§ Brief: Lift out, unaltered, the lines of the material below between the line holding "3 * 512], BF16, st)" and the line holding "xb_t = [T() for _ in range(2)]", counting both.

------------------------------

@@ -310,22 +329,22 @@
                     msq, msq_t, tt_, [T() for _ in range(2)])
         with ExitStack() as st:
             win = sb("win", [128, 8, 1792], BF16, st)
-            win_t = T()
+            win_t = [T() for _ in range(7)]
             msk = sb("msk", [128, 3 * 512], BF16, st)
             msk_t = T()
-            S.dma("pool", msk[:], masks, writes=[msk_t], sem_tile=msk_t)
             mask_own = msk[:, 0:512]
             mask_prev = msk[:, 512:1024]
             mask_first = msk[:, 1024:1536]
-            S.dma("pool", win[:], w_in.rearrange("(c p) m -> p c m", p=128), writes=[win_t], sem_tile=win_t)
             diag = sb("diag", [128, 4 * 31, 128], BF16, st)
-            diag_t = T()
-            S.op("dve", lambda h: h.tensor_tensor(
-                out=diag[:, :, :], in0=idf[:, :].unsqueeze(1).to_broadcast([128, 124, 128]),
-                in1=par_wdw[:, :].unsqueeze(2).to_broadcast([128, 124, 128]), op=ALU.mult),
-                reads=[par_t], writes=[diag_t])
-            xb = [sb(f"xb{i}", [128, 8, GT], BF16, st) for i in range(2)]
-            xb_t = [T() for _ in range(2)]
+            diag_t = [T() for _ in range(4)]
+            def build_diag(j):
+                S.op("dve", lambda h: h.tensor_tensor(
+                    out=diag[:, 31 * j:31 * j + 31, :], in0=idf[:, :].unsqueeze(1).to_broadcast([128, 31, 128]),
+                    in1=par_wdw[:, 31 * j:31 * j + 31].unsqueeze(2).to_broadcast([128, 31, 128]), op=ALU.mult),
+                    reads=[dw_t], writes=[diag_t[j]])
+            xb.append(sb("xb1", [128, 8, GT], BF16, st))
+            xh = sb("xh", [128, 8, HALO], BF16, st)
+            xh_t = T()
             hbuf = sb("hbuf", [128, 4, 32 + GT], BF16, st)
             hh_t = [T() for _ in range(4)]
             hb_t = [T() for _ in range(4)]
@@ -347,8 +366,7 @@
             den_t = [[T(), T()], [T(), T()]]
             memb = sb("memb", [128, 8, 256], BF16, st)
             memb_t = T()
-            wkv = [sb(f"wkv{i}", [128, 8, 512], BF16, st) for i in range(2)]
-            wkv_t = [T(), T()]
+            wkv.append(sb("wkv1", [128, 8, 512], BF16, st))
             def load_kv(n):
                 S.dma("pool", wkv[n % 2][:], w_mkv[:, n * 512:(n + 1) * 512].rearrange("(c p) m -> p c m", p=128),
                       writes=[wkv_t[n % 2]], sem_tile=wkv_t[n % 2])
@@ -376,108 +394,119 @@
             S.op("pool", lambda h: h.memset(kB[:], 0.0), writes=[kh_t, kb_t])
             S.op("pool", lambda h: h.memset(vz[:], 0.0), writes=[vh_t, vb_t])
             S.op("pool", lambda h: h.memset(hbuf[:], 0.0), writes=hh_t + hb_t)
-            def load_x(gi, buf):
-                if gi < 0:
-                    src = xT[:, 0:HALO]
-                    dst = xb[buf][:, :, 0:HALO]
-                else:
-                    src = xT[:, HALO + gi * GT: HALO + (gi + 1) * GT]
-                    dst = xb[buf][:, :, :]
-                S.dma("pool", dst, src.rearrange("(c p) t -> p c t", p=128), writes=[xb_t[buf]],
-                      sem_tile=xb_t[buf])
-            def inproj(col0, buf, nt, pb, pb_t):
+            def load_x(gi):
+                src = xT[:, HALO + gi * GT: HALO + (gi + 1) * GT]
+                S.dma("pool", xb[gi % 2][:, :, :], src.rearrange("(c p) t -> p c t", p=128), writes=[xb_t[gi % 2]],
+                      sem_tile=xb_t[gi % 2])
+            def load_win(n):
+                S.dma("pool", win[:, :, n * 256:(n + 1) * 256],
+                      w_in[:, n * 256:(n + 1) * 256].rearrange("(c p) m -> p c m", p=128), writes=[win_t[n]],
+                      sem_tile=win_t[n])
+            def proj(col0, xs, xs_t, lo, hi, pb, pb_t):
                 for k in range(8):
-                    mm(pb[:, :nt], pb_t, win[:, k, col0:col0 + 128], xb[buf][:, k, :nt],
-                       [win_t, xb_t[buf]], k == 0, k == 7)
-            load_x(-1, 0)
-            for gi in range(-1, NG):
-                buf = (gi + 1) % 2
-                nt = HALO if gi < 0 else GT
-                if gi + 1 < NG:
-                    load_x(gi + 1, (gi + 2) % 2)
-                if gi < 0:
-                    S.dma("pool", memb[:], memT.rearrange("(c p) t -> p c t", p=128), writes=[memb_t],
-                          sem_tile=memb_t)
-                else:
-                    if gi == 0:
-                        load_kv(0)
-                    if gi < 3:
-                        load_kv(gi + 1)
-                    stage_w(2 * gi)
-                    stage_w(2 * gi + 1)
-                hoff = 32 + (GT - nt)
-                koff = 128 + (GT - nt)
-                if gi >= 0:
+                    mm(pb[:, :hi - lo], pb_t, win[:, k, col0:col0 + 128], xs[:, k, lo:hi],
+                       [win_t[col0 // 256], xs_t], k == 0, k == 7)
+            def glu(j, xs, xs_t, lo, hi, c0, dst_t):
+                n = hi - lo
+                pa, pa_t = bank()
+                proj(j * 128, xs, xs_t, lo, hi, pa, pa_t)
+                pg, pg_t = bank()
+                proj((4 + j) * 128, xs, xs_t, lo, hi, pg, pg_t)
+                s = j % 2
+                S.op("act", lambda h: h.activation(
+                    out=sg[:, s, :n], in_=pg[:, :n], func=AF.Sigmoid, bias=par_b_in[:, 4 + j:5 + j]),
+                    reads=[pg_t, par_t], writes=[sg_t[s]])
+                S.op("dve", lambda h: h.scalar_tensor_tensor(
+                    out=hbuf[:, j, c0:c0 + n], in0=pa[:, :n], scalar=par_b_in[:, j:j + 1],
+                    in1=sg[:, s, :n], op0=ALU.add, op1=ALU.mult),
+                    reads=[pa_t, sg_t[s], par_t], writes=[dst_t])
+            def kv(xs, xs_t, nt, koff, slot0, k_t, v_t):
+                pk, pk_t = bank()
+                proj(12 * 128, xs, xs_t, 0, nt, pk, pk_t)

------------------------------

§ Answer box:
             msk = sb("msk", [128, 3 * 512], BF16, st)
             msk_t = T()
-            S.dma("pool", msk[:], masks, writes=[msk_t], sem_tile=msk_t)
             mask_own = msk[:, 0:512]
             mask_prev = msk[:, 512:1024]
             mask_first = msk[:, 1024:1536]
-            S.dma("pool", win[:], w_in.rearrange("(c p) m -> p c m", p=128), writes=[win_t], sem_tile=win_t)
             diag = sb("diag", [128, 4 * 31, 128], BF16, st)
-            diag_t = T()
-            S.op("dve", lambda h: h.tensor_tensor(
-                out=diag[:, :, :], in0=idf[:, :].unsqueeze(1).to_broadcast([128, 124, 128]),
-                in1=par_wdw[:, :].unsqueeze(2).to_broadcast([128, 124, 128]), op=ALU.mult),
-                reads=[par_t], writes=[diag_t])
-            xb = [sb(f"xb{i}", [128, 8, GT], BF16, st) for i in range(2)]
-            xb_t = [T() for _ in range(2)]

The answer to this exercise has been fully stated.